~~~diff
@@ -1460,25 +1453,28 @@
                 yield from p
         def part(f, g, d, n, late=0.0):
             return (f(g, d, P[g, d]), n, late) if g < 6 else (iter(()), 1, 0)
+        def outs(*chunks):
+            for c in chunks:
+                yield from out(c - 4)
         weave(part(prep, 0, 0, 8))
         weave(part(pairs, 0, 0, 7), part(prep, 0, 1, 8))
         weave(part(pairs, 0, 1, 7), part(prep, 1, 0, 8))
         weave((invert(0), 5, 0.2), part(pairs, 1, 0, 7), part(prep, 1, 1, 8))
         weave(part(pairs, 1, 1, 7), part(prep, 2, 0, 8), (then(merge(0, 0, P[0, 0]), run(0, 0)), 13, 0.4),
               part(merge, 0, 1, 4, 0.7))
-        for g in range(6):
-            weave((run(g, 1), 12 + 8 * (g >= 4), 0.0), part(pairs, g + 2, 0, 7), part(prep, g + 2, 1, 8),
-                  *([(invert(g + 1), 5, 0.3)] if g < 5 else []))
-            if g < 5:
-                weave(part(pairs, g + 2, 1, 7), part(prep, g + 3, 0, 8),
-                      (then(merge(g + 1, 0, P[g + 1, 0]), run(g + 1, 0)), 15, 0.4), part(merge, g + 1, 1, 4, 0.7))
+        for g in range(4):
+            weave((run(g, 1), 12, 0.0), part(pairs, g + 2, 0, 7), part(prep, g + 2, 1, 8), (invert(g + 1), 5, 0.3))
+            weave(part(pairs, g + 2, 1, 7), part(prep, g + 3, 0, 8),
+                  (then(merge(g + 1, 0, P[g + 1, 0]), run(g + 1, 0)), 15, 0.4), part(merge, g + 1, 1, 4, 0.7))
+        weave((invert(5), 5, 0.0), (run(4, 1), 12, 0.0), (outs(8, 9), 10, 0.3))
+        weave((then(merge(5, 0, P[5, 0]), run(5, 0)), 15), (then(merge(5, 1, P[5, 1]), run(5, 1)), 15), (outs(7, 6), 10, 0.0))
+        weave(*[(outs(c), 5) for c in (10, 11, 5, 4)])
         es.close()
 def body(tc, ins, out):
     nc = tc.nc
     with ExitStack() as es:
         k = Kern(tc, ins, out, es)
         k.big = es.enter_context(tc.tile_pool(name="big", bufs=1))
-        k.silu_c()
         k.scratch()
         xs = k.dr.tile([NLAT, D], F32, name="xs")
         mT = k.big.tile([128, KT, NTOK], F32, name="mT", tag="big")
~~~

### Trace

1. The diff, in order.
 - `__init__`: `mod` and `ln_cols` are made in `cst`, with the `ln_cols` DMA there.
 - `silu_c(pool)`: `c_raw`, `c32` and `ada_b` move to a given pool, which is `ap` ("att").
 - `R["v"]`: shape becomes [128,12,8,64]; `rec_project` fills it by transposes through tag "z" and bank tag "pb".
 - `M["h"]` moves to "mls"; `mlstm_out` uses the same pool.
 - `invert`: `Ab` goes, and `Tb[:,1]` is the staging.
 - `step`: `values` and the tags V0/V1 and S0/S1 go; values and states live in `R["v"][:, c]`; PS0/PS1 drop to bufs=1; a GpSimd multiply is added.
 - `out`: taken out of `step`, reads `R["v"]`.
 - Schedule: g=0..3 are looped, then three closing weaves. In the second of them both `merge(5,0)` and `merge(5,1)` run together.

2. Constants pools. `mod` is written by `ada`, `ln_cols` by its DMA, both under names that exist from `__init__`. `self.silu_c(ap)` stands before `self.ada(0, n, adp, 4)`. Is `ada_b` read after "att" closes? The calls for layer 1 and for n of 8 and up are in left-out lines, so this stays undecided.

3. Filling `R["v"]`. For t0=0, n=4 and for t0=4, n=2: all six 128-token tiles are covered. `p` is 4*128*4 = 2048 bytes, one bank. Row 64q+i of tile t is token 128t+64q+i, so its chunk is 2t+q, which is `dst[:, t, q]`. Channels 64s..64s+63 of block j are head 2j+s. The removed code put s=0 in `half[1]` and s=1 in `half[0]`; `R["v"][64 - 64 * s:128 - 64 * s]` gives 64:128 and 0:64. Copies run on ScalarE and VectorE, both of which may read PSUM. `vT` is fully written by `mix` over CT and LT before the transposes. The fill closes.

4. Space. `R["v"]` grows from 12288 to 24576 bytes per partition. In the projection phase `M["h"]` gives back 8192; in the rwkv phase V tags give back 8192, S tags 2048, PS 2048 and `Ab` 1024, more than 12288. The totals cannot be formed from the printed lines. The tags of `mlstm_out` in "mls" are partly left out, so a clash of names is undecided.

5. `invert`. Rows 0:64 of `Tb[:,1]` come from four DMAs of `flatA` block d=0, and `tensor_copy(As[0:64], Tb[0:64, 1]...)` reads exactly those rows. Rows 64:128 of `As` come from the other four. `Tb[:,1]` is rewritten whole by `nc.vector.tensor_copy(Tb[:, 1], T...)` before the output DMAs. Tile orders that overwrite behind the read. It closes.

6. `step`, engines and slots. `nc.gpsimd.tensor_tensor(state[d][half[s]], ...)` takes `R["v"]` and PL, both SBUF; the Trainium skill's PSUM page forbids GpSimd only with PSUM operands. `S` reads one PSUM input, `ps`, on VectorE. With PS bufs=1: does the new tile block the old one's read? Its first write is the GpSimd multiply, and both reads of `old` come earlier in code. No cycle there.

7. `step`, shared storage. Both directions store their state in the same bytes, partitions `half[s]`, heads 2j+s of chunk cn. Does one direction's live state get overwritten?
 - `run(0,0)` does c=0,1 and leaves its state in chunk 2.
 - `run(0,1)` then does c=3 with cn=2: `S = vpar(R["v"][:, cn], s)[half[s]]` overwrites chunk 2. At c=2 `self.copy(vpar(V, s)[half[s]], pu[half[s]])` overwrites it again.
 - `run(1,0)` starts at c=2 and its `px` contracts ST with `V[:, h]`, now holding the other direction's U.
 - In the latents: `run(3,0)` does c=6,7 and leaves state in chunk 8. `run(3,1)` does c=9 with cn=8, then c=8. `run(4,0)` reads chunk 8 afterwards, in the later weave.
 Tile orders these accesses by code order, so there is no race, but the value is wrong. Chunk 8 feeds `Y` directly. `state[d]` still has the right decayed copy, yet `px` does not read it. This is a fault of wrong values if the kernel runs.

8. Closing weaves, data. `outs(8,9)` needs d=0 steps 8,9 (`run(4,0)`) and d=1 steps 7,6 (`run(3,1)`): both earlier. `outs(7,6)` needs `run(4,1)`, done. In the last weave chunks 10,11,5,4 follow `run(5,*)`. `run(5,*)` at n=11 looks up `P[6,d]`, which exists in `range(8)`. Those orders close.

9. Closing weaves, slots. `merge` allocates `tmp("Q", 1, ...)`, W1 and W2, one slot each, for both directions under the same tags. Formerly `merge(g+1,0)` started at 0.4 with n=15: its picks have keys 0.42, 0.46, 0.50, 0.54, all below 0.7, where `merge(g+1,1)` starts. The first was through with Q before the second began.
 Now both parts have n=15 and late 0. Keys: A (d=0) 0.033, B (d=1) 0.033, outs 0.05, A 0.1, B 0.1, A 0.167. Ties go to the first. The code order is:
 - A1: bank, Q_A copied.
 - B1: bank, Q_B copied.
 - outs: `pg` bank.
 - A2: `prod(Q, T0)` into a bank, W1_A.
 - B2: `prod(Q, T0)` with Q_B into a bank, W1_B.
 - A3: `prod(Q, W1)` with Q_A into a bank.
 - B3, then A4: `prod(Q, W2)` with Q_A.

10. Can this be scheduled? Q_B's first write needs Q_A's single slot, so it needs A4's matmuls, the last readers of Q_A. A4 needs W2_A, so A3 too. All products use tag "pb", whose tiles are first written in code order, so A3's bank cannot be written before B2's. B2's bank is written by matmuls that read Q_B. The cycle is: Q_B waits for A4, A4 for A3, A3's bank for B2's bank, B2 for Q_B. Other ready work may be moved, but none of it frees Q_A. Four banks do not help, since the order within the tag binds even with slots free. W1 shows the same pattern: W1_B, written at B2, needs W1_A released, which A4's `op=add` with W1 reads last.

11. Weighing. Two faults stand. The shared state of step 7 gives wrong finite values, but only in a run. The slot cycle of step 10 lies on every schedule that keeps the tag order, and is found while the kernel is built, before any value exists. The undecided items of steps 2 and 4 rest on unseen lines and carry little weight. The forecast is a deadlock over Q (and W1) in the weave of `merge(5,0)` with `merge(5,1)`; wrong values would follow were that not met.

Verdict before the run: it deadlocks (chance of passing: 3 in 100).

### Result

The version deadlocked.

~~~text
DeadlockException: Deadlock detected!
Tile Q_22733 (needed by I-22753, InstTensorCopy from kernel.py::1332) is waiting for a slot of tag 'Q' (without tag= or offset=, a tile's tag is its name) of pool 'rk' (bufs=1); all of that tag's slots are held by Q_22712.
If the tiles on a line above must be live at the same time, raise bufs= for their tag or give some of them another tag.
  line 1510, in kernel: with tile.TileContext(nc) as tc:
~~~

Exercise objective:
From the records above, print exactly the lines that run from the line with "1. The diff, in order." to the line with "The fill closes.", inclusive.

Response to the task:
1. The diff, in order.
 - `__init__`: `mod` and `ln_cols` are made in `cst`, with the `ln_cols` DMA there.
 - `silu_c(pool)`: `c_raw`, `c32` and `ada_b` move to a given pool, which is `ap` ("att").
 - `R["v"]`: shape becomes [128,12,8,64]; `rec_project` fills it by transposes through tag "z" and bank tag "pb".
 - `M["h"]` moves to "mls"; `mlstm_out` uses the same pool.
 - `invert`: `Ab` goes, and `Tb[:,1]` is the staging.
 - `step`: `values` and the tags V0/V1 and S0/S1 go; values and states live in `R["v"][:, c]`; PS0/PS1 drop to bufs=1; a GpSimd multiply is added.
 - `out`: taken out of `step`, reads `R["v"]`.
 - Schedule: g=0..3 are looped, then three closing weaves. In the second of them both `merge(5,0)` and `merge(5,1)` run together.

2. Constants pools. `mod` is written by `ada`, `ln_cols` by its DMA, both under names that exist from `__init__`. `self.silu_c(ap)` stands before `self.ada(0, n, adp, 4)`. Is `ada_b` read after "att" closes? The calls for layer 1 and for n of 8 and up are in left-out lines, so this stays undecided.

3. Filling `R["v"]`. For t0=0, n=4 and for t0=4, n=2: all six 128-token tiles are covered. `p` is 4*128*4 = 2048 bytes, one bank. Row 64q+i of tile t is token 128t+64q+i, so its chunk is 2t+q, which is `dst[:, t, q]`. Channels 64s..64s+63 of block j are head 2j+s. The removed code put s=0 in `half[1]` and s=1 in `half[0]`; `R["v"][64 - 64 * s:128 - 64 * s]` gives 64:128 and 0:64. Copies run on ScalarE and VectorE, both of which may read PSUM. `vT` is fully written by `mix` over CT and LT before the transposes. The fill closes.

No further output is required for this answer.